**TASK INPUTS:**
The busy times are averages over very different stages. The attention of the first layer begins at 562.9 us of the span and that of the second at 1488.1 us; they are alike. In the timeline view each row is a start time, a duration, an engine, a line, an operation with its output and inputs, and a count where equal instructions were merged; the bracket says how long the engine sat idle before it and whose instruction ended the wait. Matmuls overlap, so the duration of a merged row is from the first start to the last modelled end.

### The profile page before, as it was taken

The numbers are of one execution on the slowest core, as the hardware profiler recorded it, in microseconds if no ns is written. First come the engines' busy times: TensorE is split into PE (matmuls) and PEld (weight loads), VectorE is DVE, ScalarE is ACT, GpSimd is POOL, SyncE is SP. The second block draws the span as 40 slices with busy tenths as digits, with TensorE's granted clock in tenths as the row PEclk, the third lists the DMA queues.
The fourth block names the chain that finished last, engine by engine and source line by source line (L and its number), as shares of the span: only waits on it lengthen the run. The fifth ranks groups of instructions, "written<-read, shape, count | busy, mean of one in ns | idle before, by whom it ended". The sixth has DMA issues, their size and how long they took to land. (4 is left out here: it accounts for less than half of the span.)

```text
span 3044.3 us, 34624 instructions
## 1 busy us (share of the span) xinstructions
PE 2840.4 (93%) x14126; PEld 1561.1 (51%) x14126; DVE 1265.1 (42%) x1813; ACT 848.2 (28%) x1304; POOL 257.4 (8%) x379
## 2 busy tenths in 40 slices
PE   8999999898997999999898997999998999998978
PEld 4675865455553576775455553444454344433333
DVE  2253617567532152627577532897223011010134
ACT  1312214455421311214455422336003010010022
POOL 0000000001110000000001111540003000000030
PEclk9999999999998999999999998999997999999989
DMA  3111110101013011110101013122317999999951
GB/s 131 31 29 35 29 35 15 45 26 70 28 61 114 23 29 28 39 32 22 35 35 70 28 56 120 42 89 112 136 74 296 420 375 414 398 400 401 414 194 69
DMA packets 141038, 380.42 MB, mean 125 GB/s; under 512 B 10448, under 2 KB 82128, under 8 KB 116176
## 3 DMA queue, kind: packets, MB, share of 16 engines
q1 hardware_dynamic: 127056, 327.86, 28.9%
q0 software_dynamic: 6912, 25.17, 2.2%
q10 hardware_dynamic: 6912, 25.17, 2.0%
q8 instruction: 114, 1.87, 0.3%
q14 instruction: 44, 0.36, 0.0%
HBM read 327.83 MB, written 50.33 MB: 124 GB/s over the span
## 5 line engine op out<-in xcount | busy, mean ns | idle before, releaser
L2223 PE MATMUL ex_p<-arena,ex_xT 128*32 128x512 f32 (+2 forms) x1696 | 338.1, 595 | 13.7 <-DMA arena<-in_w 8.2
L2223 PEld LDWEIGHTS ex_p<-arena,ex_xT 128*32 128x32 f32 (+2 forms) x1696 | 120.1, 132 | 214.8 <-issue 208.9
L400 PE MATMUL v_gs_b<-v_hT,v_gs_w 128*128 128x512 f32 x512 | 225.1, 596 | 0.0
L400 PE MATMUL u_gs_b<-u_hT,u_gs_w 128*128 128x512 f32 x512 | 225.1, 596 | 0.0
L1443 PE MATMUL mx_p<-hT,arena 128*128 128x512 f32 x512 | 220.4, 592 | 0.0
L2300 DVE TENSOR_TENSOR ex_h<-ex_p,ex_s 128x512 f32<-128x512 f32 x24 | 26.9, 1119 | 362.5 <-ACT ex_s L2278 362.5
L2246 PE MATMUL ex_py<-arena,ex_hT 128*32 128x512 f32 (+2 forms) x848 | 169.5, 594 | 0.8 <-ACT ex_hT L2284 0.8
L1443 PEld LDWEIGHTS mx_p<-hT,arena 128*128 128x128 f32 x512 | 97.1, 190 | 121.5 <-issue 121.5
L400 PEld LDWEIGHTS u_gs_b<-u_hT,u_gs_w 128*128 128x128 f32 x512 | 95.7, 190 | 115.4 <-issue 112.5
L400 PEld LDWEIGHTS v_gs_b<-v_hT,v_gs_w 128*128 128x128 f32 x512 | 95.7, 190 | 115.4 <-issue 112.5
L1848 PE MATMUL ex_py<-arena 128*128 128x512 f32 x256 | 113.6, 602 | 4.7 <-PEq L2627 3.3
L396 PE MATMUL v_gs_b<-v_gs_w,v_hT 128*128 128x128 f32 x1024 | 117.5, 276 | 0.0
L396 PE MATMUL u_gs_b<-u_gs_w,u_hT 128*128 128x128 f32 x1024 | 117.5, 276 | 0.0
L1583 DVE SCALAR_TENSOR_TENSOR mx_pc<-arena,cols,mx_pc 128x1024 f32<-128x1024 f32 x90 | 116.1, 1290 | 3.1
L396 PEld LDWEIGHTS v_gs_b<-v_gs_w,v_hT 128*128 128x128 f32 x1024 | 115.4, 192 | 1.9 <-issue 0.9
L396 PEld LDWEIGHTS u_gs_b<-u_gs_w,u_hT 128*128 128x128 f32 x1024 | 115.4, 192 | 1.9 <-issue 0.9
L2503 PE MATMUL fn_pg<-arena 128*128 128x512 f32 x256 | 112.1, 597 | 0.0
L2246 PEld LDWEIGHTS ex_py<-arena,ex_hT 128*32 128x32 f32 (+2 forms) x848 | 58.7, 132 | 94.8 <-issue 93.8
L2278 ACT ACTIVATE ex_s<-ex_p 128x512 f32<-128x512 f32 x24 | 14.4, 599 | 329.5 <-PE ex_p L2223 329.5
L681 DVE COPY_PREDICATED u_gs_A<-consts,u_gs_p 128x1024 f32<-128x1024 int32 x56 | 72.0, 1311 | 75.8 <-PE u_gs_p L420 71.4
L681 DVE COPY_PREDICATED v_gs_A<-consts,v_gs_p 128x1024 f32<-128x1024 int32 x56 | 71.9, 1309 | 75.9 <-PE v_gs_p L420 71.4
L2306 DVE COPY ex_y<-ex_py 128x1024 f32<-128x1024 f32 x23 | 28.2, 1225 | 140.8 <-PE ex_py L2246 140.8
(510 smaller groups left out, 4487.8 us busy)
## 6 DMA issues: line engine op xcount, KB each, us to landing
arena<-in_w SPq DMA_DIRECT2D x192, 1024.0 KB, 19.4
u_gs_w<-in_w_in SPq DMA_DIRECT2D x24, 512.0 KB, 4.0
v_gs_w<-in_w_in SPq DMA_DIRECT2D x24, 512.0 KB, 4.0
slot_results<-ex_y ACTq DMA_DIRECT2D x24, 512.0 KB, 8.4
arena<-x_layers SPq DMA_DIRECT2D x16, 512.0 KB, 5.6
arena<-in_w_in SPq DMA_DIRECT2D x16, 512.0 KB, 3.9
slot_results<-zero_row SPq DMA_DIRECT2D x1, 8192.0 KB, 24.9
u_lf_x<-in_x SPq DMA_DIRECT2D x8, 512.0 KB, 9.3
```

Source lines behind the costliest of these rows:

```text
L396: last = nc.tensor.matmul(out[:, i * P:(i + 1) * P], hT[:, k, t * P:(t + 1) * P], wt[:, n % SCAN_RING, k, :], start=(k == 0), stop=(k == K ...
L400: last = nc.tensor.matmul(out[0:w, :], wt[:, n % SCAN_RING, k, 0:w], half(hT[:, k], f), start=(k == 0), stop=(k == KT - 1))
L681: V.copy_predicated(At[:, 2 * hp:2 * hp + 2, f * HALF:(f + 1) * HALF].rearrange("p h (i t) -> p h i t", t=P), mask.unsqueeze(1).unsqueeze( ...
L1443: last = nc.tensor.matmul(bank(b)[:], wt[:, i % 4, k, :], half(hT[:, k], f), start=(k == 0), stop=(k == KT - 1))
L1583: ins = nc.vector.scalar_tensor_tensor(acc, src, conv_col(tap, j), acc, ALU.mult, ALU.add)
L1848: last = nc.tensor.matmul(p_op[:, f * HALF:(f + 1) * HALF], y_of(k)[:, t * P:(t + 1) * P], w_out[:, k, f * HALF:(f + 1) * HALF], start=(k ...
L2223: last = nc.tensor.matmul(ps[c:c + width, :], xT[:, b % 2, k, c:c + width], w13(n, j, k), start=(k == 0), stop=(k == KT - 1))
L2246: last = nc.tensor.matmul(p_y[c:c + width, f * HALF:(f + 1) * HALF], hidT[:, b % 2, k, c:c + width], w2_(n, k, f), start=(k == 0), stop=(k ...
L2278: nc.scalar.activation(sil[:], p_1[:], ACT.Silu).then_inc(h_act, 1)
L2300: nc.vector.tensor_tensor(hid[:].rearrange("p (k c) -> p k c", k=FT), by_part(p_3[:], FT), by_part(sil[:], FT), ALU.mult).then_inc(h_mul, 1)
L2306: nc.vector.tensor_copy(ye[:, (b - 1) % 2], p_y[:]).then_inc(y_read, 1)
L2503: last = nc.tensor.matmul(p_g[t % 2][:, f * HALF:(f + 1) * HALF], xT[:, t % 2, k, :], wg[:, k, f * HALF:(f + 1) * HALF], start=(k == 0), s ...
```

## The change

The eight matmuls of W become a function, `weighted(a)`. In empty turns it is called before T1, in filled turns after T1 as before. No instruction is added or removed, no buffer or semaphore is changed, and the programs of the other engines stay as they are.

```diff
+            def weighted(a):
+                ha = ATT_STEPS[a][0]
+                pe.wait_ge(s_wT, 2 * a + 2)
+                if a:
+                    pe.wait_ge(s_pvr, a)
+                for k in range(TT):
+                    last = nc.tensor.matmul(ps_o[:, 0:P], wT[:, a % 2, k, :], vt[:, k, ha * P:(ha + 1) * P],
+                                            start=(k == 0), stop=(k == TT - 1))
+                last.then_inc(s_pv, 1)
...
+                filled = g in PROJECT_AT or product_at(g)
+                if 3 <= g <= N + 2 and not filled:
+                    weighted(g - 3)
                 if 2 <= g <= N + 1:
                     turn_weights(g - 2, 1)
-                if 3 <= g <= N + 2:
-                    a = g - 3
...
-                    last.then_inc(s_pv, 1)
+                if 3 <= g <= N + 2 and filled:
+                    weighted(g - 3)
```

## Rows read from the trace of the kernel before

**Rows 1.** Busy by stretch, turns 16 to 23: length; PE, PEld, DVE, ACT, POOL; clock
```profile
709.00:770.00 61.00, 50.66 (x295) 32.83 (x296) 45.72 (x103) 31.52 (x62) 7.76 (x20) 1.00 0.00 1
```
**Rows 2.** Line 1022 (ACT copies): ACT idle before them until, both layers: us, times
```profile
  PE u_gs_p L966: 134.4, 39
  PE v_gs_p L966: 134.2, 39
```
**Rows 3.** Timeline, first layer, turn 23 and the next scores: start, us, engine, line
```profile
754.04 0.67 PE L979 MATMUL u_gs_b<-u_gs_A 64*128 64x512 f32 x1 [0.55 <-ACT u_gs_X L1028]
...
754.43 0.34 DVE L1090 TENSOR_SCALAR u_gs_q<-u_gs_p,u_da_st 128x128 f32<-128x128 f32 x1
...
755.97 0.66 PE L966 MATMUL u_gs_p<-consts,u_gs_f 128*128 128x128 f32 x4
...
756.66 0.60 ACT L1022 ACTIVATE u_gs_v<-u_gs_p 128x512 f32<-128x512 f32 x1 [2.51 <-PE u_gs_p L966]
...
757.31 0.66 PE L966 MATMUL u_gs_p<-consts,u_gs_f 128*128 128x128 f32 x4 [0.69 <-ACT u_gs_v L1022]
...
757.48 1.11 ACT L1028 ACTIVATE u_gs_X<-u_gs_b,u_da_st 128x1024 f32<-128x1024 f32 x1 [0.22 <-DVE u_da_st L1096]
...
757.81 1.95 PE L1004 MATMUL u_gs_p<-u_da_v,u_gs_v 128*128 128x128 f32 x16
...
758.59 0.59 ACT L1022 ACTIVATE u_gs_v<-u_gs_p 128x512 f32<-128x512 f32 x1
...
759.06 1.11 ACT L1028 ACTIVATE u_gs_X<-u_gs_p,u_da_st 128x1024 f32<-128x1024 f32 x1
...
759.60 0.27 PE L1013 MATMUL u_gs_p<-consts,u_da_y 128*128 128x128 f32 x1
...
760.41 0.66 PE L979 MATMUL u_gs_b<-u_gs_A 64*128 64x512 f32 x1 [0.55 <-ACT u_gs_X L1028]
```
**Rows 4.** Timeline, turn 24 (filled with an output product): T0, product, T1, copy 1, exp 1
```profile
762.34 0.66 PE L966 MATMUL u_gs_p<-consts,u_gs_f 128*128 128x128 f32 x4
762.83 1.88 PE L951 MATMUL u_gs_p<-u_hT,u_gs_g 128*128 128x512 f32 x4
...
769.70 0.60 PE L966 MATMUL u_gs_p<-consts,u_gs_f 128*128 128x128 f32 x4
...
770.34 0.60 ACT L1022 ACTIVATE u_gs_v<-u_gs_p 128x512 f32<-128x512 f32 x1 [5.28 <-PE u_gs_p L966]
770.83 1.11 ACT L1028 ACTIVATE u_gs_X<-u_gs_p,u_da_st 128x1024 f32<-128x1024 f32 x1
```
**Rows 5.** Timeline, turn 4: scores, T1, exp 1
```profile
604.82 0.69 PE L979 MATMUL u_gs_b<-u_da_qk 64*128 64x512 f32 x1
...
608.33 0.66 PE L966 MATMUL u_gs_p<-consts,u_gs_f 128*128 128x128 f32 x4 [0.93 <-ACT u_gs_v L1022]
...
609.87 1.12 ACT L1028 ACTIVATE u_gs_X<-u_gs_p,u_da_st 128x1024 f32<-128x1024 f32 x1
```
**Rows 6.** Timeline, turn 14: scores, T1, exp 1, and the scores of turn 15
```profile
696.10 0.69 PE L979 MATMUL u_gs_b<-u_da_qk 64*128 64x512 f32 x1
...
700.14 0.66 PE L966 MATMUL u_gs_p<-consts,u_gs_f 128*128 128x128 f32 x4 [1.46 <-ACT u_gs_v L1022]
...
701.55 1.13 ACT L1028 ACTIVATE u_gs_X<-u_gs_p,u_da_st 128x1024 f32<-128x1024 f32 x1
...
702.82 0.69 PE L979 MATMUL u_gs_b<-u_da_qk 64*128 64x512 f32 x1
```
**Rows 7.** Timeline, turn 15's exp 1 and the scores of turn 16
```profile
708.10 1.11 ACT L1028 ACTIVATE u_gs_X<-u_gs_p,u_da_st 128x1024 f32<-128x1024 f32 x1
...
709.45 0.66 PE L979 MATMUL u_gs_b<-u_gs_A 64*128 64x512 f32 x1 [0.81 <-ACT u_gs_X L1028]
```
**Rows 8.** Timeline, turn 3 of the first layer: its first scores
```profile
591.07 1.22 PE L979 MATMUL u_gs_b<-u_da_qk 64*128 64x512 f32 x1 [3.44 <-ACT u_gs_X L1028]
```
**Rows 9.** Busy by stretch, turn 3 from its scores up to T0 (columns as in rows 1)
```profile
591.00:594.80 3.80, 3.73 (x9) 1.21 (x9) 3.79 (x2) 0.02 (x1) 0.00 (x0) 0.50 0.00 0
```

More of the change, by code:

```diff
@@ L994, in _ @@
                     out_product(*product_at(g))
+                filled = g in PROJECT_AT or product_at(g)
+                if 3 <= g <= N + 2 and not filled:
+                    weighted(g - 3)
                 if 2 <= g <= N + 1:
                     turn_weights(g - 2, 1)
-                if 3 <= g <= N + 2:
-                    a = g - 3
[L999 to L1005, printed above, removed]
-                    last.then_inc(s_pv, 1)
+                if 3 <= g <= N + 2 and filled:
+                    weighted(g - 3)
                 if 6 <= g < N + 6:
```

**TASK:**
Sift through the entries and copy every line with "packets".

**TASK OUTPUT:**
DMA packets 141038, 380.42 MB, mean 125 GB/s; under 512 B 10448, under 2 KB 82128, under 8 KB 116176
## 3 DMA queue, kind: packets, MB, share of 16 engines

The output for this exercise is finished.